### Task prompt
Give the entries again exactly, every one of them.

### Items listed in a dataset
⁂

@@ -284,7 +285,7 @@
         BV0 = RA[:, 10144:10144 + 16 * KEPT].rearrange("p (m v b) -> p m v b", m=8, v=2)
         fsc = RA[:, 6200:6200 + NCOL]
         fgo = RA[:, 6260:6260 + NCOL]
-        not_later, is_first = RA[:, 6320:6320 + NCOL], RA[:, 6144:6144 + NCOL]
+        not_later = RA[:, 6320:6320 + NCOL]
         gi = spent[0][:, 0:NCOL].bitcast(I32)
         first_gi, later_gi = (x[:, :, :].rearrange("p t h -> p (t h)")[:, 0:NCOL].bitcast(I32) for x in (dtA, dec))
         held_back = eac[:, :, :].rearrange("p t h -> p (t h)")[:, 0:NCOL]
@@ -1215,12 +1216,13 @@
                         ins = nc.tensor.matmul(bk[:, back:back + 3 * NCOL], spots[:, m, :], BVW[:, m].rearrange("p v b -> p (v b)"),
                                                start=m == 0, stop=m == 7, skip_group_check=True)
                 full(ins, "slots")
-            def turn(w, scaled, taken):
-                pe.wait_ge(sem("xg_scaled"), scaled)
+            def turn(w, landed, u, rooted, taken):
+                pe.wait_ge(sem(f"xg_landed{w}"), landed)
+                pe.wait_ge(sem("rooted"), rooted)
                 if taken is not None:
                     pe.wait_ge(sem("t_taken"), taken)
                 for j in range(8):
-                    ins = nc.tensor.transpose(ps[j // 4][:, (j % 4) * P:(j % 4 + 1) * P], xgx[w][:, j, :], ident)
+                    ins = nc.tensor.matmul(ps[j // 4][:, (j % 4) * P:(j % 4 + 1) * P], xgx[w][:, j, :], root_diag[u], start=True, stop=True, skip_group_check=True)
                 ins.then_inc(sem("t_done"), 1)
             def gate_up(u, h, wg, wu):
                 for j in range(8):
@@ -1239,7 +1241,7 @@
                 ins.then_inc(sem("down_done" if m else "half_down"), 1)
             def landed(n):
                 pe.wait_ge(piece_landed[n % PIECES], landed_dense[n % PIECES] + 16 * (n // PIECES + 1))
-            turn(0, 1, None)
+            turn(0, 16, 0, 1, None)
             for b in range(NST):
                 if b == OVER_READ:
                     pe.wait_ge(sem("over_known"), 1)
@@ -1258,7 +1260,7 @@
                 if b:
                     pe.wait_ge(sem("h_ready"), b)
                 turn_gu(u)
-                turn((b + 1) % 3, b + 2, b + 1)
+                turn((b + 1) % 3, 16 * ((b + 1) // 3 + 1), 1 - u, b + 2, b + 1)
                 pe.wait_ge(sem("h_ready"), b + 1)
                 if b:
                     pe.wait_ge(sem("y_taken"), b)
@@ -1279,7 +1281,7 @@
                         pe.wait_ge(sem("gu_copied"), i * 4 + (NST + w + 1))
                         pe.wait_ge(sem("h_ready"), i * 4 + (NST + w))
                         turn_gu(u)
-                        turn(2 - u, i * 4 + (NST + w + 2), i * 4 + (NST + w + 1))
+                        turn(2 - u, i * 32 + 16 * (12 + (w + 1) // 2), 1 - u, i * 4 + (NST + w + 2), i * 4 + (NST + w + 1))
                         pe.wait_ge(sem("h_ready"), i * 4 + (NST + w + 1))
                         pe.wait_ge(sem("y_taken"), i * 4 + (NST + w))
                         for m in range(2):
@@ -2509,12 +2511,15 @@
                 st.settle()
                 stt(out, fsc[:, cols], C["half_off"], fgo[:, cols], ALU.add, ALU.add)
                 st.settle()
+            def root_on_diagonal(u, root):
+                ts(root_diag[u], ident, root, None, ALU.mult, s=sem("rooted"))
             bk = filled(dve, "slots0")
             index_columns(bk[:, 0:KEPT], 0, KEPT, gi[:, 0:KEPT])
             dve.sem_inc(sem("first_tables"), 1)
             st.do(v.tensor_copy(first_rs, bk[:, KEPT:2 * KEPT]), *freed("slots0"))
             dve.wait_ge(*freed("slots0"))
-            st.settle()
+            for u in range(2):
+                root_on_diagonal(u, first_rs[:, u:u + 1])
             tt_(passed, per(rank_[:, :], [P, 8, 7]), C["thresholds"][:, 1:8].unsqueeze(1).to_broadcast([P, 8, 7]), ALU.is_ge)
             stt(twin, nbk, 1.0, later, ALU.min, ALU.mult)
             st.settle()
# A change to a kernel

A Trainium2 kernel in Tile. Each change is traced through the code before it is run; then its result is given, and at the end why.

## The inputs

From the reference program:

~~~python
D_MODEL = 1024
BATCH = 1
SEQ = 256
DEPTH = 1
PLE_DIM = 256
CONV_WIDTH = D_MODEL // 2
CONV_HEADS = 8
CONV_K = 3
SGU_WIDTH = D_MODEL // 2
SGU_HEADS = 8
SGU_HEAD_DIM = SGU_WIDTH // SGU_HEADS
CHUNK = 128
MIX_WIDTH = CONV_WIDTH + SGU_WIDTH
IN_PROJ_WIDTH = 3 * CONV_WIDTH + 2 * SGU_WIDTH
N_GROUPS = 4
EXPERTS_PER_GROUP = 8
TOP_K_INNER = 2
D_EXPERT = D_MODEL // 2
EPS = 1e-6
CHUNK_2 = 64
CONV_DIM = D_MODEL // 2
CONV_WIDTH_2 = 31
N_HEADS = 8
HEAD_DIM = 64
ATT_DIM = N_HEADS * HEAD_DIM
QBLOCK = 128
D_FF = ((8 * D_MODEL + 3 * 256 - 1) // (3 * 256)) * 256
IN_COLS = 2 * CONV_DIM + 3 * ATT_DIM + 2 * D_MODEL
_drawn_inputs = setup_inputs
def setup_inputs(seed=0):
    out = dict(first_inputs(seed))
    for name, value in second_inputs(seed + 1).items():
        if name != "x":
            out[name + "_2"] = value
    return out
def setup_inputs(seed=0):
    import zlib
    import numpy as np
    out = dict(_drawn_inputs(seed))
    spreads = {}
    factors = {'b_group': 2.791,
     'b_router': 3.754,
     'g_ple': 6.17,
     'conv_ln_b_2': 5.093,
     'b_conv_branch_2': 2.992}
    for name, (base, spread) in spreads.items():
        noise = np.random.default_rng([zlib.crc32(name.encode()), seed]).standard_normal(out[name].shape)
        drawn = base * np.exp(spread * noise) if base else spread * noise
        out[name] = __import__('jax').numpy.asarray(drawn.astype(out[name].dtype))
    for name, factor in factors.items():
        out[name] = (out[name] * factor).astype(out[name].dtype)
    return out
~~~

⁂

### Result of the exercise
@@ -284,7 +285,7 @@
         BV0 = RA[:, 10144:10144 + 16 * KEPT].rearrange("p (m v b) -> p m v b", m=8, v=2)
         fsc = RA[:, 6200:6200 + NCOL]
         fgo = RA[:, 6260:6260 + NCOL]
-        not_later, is_first = RA[:, 6320:6320 + NCOL], RA[:, 6144:6144 + NCOL]
+        not_later = RA[:, 6320:6320 + NCOL]
         gi = spent[0][:, 0:NCOL].bitcast(I32)
         first_gi, later_gi = (x[:, :, :].rearrange("p t h -> p (t h)")[:, 0:NCOL].bitcast(I32) for x in (dtA, dec))
         held_back = eac[:, :, :].rearrange("p t h -> p (t h)")[:, 0:NCOL]
@@ -1215,12 +1216,13 @@
                         ins = nc.tensor.matmul(bk[:, back:back + 3 * NCOL], spots[:, m, :], BVW[:, m].rearrange("p v b -> p (v b)"),
                                                start=m == 0, stop=m == 7, skip_group_check=True)
                 full(ins, "slots")
-            def turn(w, scaled, taken):
-                pe.wait_ge(sem("xg_scaled"), scaled)
+            def turn(w, landed, u, rooted, taken):
+                pe.wait_ge(sem(f"xg_landed{w}"), landed)
+                pe.wait_ge(sem("rooted"), rooted)
                 if taken is not None:
                     pe.wait_ge(sem("t_taken"), taken)
                 for j in range(8):
-                    ins = nc.tensor.transpose(ps[j // 4][:, (j % 4) * P:(j % 4 + 1) * P], xgx[w][:, j, :], ident)
+                    ins = nc.tensor.matmul(ps[j // 4][:, (j % 4) * P:(j % 4 + 1) * P], xgx[w][:, j, :], root_diag[u], start=True, stop=True, skip_group_check=True)
                 ins.then_inc(sem("t_done"), 1)
             def gate_up(u, h, wg, wu):
                 for j in range(8):
@@ -1239,7 +1241,7 @@
                 ins.then_inc(sem("down_done" if m else "half_down"), 1)
             def landed(n):
                 pe.wait_ge(piece_landed[n % PIECES], landed_dense[n % PIECES] + 16 * (n // PIECES + 1))
-            turn(0, 1, None)
+            turn(0, 16, 0, 1, None)
             for b in range(NST):
                 if b == OVER_READ:
                     pe.wait_ge(sem("over_known"), 1)
@@ -1258,7 +1260,7 @@
                 if b:
                     pe.wait_ge(sem("h_ready"), b)
                 turn_gu(u)
-                turn((b + 1) % 3, b + 2, b + 1)
+                turn((b + 1) % 3, 16 * ((b + 1) // 3 + 1), 1 - u, b + 2, b + 1)
                 pe.wait_ge(sem("h_ready"), b + 1)
                 if b:
                     pe.wait_ge(sem("y_taken"), b)
@@ -1279,7 +1281,7 @@
                         pe.wait_ge(sem("gu_copied"), i * 4 + (NST + w + 1))
                         pe.wait_ge(sem("h_ready"), i * 4 + (NST + w))
                         turn_gu(u)
-                        turn(2 - u, i * 4 + (NST + w + 2), i * 4 + (NST + w + 1))
+                        turn(2 - u, i * 32 + 16 * (12 + (w + 1) // 2), 1 - u, i * 4 + (NST + w + 2), i * 4 + (NST + w + 1))
                         pe.wait_ge(sem("h_ready"), i * 4 + (NST + w + 1))
                         pe.wait_ge(sem("y_taken"), i * 4 + (NST + w))
                         for m in range(2):
@@ -2509,12 +2511,15 @@
                 st.settle()
                 stt(out, fsc[:, cols], C["half_off"], fgo[:, cols], ALU.add, ALU.add)
                 st.settle()
+            def root_on_diagonal(u, root):
+                ts(root_diag[u], ident, root, None, ALU.mult, s=sem("rooted"))
             bk = filled(dve, "slots0")
             index_columns(bk[:, 0:KEPT], 0, KEPT, gi[:, 0:KEPT])
             dve.sem_inc(sem("first_tables"), 1)
             st.do(v.tensor_copy(first_rs, bk[:, KEPT:2 * KEPT]), *freed("slots0"))
             dve.wait_ge(*freed("slots0"))
-            st.settle()
+            for u in range(2):
+                root_on_diagonal(u, first_rs[:, u:u + 1])
             tt_(passed, per(rank_[:, :], [P, 8, 7]), C["thresholds"][:, 1:8].unsqueeze(1).to_broadcast([P, 8, 7]), ALU.is_ge)
             stt(twin, nbk, 1.0, later, ALU.min, ALU.mult)
             st.settle()
# A change to a kernel

A Trainium2 kernel in Tile. Each change is traced through the code before it is run; then its result is given, and at the end why.

## The inputs

From the reference program:

~~~python
D_MODEL = 1024
BATCH = 1
SEQ = 256
DEPTH = 1
PLE_DIM = 256
CONV_WIDTH = D_MODEL // 2
CONV_HEADS = 8
CONV_K = 3
SGU_WIDTH = D_MODEL // 2
SGU_HEADS = 8
SGU_HEAD_DIM = SGU_WIDTH // SGU_HEADS
CHUNK = 128
MIX_WIDTH = CONV_WIDTH + SGU_WIDTH
IN_PROJ_WIDTH = 3 * CONV_WIDTH + 2 * SGU_WIDTH
N_GROUPS = 4
EXPERTS_PER_GROUP = 8
TOP_K_INNER = 2
D_EXPERT = D_MODEL // 2
EPS = 1e-6
CHUNK_2 = 64
CONV_DIM = D_MODEL // 2
CONV_WIDTH_2 = 31
N_HEADS = 8
HEAD_DIM = 64
ATT_DIM = N_HEADS * HEAD_DIM
QBLOCK = 128
D_FF = ((8 * D_MODEL + 3 * 256 - 1) // (3 * 256)) * 256
IN_COLS = 2 * CONV_DIM + 3 * ATT_DIM + 2 * D_MODEL
_drawn_inputs = setup_inputs
def setup_inputs(seed=0):
    out = dict(first_inputs(seed))
    for name, value in second_inputs(seed + 1).items():
        if name != "x":
            out[name + "_2"] = value
    return out
def setup_inputs(seed=0):
    import zlib
    import numpy as np
    out = dict(_drawn_inputs(seed))
    spreads = {}
    factors = {'b_group': 2.791,
     'b_router': 3.754,
     'g_ple': 6.17,
     'conv_ln_b_2': 5.093,
     'b_conv_branch_2': 2.992}
    for name, (base, spread) in spreads.items():
        noise = np.random.default_rng([zlib.crc32(name.encode()), seed]).standard_normal(out[name].shape)
        drawn = base * np.exp(spread * noise) if base else spread * noise
        out[name] = __import__('jax').numpy.asarray(drawn.astype(out[name].dtype))
    for name, factor in factors.items():
        out[name] = (out[name] * factor).astype(out[name].dtype)
    return out
~~~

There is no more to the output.